(Saved data entries)
^^^^

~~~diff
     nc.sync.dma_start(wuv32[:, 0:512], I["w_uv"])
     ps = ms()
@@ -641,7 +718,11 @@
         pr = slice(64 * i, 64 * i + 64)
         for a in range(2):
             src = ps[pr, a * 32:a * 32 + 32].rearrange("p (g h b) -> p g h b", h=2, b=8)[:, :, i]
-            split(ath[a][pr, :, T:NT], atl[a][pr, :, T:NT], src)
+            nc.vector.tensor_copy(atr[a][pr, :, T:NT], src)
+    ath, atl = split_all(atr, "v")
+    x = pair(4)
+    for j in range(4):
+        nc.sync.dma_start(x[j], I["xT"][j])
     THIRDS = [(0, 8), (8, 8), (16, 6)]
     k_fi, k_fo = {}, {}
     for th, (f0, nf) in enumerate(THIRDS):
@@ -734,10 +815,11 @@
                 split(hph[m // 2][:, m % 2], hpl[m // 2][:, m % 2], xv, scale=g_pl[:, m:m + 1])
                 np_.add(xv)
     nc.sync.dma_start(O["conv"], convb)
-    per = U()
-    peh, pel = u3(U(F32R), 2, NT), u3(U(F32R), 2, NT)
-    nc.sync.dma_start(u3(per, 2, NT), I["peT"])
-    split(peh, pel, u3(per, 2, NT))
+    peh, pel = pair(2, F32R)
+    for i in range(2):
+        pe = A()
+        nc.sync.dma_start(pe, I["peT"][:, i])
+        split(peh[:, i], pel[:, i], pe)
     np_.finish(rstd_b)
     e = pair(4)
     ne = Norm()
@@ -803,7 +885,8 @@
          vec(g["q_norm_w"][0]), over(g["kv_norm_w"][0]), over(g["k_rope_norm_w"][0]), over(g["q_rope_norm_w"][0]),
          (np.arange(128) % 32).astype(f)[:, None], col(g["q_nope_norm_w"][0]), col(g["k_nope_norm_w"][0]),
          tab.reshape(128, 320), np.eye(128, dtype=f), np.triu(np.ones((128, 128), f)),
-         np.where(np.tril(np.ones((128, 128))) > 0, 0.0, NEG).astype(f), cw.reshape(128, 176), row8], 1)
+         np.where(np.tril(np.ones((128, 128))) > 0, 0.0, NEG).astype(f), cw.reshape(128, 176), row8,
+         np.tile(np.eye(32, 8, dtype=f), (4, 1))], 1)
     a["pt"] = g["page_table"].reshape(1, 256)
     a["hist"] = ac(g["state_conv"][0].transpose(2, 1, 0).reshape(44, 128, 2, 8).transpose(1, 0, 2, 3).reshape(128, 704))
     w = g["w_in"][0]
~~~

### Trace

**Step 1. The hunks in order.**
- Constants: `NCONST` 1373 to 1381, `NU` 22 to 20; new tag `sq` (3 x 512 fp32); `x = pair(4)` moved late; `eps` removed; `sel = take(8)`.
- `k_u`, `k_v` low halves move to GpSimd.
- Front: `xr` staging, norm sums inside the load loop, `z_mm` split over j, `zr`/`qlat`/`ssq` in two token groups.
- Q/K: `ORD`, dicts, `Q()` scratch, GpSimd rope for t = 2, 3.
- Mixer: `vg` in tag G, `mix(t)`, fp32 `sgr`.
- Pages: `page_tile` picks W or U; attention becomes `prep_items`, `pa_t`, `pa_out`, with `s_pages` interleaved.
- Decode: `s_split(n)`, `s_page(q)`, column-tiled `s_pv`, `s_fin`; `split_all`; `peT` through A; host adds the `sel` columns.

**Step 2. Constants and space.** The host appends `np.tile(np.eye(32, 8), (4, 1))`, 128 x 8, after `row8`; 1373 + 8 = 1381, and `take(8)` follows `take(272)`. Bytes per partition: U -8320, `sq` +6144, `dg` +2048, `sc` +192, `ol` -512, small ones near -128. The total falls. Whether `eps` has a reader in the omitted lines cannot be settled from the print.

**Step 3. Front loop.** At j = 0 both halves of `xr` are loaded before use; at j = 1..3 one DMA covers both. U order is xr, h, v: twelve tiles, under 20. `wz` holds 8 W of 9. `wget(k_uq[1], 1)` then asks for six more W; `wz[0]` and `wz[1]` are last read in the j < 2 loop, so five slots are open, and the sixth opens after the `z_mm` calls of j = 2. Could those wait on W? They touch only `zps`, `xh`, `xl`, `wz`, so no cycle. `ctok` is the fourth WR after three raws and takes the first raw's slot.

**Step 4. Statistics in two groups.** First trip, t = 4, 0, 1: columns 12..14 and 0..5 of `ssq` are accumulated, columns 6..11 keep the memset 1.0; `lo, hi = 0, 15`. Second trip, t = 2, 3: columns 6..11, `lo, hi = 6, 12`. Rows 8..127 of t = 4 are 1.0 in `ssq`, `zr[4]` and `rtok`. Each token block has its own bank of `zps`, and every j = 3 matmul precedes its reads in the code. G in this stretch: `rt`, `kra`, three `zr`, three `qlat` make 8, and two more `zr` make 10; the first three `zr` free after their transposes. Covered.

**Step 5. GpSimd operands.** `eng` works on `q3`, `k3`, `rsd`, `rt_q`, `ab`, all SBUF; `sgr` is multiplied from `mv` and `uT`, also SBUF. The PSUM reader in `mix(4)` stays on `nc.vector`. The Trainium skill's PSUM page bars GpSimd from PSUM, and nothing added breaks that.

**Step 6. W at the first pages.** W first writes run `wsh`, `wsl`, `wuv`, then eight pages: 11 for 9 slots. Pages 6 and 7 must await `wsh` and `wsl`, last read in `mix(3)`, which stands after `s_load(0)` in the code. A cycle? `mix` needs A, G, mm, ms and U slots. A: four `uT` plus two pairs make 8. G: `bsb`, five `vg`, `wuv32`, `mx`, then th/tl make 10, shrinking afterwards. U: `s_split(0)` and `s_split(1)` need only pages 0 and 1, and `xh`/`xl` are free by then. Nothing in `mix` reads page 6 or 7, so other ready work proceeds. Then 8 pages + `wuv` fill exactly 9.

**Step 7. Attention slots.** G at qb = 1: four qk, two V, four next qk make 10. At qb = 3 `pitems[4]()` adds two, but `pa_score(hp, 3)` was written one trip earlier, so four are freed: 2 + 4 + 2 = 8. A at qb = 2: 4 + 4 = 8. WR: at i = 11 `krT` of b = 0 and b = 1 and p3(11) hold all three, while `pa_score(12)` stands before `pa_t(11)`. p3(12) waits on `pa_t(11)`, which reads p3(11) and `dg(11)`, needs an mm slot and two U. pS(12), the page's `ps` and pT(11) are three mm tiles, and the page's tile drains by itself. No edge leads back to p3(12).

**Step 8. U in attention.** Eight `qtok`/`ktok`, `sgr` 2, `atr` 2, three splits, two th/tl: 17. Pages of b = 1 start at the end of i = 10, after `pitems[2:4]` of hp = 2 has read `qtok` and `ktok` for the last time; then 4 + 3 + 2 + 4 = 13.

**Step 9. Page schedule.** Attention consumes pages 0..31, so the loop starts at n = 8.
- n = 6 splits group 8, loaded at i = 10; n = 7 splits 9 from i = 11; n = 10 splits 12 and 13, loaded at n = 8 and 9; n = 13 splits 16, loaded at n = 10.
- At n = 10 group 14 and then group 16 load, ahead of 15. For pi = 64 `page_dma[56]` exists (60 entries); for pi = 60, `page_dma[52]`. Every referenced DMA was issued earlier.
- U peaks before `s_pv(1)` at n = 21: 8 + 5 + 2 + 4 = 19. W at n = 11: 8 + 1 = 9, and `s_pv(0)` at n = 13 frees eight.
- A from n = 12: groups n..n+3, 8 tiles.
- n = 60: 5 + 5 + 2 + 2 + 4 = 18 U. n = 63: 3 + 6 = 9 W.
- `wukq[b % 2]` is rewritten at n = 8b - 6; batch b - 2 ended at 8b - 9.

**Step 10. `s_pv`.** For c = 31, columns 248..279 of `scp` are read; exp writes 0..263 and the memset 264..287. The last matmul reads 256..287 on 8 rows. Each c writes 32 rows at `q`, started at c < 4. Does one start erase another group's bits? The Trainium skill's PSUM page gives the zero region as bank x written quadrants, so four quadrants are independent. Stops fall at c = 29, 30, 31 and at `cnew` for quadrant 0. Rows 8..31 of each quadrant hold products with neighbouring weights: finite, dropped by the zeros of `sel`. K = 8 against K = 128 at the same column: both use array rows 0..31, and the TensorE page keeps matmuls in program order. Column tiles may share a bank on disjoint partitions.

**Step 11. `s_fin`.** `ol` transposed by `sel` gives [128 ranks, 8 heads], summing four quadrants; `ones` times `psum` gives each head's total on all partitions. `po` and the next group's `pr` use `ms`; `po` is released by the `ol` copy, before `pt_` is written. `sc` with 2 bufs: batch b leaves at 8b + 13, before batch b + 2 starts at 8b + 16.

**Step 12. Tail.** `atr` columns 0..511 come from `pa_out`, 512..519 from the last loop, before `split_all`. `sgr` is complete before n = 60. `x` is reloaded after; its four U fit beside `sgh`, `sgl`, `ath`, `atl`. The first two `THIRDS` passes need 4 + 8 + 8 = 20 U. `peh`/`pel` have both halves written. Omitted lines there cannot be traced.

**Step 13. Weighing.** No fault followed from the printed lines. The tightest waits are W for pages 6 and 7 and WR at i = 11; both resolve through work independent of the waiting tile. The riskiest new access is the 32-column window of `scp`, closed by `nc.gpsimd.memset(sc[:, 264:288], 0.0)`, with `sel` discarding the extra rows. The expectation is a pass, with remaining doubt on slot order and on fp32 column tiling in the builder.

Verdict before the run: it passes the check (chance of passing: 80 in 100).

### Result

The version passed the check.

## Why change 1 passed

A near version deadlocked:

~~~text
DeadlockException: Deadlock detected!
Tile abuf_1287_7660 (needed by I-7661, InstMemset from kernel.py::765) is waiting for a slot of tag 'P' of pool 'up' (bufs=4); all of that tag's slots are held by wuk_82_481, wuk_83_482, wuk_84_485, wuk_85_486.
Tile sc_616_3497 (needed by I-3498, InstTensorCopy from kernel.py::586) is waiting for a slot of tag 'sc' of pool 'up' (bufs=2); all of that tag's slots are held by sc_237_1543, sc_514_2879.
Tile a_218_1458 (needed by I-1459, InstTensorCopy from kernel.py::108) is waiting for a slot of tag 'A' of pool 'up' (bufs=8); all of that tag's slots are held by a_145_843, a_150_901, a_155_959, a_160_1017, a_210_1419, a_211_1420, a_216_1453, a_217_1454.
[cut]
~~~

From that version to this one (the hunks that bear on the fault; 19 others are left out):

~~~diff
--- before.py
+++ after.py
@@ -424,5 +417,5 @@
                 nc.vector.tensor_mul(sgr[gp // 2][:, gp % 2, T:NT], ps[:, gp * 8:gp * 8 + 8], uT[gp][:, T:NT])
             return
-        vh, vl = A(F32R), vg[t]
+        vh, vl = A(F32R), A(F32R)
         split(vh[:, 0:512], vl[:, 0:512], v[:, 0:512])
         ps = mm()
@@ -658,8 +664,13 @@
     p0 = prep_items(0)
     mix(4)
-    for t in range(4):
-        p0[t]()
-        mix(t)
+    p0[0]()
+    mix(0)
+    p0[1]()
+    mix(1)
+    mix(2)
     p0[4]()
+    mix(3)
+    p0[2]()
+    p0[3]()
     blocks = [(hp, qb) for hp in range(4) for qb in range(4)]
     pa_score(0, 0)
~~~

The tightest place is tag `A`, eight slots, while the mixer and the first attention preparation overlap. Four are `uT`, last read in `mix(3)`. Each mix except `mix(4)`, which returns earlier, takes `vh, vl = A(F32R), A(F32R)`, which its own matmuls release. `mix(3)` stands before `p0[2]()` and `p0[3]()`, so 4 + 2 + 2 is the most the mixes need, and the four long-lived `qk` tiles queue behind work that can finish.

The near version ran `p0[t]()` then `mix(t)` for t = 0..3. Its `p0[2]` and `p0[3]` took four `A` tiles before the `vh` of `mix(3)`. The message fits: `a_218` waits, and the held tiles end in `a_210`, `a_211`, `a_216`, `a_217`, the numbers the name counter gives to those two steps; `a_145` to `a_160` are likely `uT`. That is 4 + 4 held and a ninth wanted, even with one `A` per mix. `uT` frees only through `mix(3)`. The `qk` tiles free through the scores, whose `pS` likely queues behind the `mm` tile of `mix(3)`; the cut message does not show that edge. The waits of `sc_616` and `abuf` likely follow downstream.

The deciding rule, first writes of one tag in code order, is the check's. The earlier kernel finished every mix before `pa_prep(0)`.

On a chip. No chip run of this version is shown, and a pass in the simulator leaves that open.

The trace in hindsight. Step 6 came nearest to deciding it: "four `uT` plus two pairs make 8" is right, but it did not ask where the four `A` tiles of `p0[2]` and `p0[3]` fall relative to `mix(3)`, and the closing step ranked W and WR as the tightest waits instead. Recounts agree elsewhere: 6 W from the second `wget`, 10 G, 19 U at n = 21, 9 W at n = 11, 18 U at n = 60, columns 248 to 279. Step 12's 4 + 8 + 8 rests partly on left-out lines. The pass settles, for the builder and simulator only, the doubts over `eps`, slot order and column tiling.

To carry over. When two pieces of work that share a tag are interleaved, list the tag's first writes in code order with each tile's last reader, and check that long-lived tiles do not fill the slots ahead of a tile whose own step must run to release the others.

^^^^

The required output is every line above from the one with "- n = 6 splits" down to the one with "- At n = 10", restated word for word, ends included.

- n = 6 splits group 8, loaded at i = 10; n = 7 splits 9 from i = 11; n = 10 splits 12 and 13, loaded at n = 8 and 9; n = 13 splits 16, loaded at n = 10.
- At n = 10 group 14 and then group 16 load, ahead of 15. For pi = 64 `page_dma[56]` exists (60 entries); for pi = 60, `page_dma[52]`. Every referenced DMA was issued earlier.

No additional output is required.